Show every line of the data that includes the word "weighted".

== == ==

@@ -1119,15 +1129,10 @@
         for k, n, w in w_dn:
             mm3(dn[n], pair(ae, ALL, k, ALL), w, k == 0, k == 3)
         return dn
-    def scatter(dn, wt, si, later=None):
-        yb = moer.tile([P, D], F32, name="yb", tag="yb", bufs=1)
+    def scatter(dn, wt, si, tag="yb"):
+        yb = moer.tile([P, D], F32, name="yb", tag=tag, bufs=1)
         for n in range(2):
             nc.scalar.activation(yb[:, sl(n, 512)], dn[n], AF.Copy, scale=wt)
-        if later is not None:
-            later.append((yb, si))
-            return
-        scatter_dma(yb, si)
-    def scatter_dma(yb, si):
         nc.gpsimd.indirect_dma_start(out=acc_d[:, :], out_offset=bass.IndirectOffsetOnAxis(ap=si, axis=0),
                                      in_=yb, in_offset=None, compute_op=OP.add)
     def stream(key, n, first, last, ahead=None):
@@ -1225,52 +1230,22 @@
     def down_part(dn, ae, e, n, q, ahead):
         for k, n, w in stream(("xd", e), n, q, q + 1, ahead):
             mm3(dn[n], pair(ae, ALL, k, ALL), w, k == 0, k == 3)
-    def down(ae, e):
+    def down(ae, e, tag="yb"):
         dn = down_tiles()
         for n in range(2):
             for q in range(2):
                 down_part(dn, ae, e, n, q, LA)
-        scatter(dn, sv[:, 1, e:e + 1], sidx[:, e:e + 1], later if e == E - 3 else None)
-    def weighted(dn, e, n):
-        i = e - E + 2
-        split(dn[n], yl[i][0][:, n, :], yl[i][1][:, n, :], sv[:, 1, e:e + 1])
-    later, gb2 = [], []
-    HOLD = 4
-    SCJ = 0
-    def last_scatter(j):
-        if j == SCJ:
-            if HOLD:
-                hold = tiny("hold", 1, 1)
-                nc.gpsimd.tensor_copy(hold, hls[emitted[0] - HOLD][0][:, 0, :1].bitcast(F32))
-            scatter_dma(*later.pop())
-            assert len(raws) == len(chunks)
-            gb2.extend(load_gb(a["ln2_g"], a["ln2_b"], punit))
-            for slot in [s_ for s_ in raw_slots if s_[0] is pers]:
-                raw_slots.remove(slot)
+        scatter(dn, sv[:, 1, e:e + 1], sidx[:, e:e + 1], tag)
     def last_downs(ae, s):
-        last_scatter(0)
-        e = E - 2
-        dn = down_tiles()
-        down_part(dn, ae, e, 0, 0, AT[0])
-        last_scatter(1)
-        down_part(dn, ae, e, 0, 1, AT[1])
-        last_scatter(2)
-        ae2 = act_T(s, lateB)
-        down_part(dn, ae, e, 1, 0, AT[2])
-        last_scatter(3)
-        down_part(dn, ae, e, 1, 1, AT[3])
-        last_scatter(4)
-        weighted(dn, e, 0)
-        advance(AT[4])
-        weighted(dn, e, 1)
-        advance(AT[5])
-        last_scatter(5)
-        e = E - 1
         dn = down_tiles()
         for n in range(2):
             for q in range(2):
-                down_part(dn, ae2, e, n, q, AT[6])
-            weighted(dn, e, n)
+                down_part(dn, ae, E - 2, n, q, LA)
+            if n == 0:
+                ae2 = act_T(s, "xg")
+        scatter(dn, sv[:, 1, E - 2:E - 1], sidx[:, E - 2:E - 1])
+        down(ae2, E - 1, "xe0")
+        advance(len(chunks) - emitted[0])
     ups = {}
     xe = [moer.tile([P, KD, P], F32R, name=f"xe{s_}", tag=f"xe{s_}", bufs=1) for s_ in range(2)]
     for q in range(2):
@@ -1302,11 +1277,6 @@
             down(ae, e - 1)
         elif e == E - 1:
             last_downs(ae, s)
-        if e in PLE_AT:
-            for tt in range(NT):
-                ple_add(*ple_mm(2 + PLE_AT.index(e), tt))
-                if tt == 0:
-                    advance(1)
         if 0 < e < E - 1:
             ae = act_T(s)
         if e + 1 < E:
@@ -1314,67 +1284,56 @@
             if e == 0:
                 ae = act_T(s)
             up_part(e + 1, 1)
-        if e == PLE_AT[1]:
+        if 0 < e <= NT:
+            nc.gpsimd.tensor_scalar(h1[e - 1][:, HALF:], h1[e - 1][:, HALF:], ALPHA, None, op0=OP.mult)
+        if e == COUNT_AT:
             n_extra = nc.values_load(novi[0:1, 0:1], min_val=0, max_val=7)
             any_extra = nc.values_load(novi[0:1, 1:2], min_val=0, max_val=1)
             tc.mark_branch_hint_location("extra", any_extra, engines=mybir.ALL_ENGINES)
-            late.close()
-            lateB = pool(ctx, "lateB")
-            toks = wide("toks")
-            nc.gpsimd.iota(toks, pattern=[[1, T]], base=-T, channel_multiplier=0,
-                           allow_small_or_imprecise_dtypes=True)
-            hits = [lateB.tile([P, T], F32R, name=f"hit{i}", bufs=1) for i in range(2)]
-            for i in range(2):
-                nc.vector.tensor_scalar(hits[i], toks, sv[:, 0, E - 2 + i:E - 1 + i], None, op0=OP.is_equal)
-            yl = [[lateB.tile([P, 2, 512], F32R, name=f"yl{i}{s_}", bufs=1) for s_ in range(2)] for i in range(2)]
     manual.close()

== == ==

▸ **Written reply**
-    def weighted(dn, e, n):
-        weighted(dn, e, 0)
-        weighted(dn, e, 1)
-            weighted(dn, e, n)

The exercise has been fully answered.